• **Data excerpts**:
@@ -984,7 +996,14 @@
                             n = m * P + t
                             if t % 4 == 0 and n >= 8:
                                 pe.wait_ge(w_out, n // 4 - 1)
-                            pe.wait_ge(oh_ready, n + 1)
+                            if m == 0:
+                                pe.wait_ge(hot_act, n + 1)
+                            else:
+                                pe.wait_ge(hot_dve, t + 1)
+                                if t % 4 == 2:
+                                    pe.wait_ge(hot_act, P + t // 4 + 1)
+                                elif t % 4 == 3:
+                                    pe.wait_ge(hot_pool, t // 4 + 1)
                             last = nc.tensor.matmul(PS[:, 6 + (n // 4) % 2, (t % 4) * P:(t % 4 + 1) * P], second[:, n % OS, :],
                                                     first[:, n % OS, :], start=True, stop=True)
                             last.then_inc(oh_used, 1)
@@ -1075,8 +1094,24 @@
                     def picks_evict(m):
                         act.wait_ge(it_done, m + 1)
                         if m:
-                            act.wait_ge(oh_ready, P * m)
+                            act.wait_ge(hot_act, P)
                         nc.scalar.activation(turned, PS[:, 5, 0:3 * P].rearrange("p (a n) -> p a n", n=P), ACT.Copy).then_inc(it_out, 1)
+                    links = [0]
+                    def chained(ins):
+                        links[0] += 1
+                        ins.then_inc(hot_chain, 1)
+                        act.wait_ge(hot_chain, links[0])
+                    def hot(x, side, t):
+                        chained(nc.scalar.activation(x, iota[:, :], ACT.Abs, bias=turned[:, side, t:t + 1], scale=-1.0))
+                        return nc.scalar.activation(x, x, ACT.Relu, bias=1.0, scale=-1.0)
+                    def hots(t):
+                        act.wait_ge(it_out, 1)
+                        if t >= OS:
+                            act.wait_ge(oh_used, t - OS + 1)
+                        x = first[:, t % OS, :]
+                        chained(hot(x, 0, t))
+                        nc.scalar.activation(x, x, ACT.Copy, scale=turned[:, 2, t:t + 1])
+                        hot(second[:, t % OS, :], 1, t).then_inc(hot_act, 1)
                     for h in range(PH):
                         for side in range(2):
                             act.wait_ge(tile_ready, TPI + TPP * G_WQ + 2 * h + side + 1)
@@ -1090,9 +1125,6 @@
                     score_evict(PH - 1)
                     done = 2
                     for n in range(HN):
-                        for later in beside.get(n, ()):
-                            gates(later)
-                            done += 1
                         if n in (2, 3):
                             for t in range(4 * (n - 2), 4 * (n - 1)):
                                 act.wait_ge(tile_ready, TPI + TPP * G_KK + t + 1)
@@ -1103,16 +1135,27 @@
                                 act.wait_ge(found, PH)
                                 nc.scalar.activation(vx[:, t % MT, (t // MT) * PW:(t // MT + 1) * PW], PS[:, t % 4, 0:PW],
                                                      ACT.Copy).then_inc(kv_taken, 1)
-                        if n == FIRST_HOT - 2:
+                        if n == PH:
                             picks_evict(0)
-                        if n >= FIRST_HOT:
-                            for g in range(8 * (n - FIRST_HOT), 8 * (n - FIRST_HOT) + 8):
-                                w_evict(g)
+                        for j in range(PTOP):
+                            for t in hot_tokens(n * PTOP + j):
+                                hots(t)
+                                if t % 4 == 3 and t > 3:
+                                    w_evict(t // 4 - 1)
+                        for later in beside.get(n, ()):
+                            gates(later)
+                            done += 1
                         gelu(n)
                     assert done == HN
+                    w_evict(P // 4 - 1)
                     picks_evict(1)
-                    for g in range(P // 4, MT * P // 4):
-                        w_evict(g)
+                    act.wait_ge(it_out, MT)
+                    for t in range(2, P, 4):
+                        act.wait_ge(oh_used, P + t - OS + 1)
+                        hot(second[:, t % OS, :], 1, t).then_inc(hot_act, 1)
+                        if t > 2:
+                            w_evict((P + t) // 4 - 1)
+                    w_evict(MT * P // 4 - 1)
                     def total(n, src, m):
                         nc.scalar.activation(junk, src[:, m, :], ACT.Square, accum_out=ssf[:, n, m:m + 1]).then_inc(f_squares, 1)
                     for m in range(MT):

• **Directions for this task**: Isolate the lines above that contain the word "links" and copy them.

• **Response below**:
+                    links = [0]
+                        links[0] += 1
+                        act.wait_ge(hot_chain, links[0])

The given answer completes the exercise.